** Opening Entries shown block **

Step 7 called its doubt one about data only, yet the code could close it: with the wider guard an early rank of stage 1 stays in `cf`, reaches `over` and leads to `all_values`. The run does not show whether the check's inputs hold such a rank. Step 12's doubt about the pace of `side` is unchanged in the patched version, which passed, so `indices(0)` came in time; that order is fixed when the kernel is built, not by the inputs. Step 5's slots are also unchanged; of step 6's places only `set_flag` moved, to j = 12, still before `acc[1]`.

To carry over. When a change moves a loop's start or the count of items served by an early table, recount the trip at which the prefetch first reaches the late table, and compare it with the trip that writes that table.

** Closing Entries shown block **
** Opening Entries shown block **

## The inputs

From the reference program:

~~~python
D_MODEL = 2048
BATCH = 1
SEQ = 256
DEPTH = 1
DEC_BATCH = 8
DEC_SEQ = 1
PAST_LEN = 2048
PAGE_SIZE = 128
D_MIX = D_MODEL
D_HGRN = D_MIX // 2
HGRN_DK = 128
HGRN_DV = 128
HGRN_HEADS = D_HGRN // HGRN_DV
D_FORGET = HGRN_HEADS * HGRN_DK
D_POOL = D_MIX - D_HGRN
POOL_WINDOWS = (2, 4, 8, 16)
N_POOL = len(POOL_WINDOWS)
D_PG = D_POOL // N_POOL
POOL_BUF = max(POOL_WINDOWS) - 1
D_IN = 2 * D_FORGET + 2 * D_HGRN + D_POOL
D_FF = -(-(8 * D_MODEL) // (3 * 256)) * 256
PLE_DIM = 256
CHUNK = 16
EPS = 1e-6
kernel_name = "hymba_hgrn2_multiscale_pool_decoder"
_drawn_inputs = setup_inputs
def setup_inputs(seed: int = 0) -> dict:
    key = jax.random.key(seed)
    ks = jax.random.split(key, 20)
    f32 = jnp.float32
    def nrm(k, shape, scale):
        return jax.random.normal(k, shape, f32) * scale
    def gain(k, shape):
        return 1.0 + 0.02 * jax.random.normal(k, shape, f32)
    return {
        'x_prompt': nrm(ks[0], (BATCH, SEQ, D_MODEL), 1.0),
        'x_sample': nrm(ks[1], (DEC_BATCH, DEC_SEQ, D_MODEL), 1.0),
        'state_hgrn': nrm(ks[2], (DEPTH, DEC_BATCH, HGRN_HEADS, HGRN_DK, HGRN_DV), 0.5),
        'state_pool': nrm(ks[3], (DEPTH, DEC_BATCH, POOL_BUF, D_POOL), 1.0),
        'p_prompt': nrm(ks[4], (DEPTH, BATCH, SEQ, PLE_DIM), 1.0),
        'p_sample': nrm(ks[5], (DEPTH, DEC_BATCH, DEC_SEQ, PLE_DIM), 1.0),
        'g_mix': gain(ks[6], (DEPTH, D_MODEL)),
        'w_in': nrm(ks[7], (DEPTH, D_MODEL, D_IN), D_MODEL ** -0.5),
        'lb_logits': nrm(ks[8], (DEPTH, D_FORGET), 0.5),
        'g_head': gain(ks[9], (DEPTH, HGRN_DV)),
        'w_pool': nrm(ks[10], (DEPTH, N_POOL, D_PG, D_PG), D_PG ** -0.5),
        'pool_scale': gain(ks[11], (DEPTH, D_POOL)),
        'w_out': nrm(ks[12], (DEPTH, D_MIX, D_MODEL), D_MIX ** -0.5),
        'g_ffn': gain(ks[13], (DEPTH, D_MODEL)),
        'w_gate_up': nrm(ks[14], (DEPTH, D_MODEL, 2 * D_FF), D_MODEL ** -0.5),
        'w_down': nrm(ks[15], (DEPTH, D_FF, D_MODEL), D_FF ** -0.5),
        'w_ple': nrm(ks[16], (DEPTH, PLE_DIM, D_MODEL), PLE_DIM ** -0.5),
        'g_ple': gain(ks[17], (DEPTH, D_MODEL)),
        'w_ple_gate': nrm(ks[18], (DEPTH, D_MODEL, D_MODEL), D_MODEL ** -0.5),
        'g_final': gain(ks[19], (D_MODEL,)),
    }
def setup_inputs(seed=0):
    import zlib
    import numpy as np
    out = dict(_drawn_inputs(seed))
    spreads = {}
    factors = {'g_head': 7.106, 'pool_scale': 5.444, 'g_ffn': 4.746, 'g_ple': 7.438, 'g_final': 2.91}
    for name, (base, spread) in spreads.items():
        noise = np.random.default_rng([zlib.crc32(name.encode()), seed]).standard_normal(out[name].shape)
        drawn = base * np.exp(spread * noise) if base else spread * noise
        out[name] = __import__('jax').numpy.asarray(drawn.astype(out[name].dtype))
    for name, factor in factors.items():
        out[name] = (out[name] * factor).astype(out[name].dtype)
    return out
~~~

** Closing Entries shown block **

Problem requirements
After locating the line with "D_MODEL, D_MODEL), D_MODEL" above, return that line and every later line through the one with "drawn = base", word for word and with nothing else.

Result for this exercise
        'w_ple_gate': nrm(ks[18], (DEPTH, D_MODEL, D_MODEL), D_MODEL ** -0.5),
        'g_final': gain(ks[19], (D_MODEL,)),
    }
def setup_inputs(seed=0):
    import zlib
    import numpy as np
    out = dict(_drawn_inputs(seed))
    spreads = {}
    factors = {'g_head': 7.106, 'pool_scale': 5.444, 'g_ffn': 4.746, 'g_ple': 7.438, 'g_final': 2.91}
    for name, (base, spread) in spreads.items():
        noise = np.random.default_rng([zlib.crc32(name.encode()), seed]).standard_normal(out[name].shape)
        drawn = base * np.exp(spread * noise) if base else spread * noise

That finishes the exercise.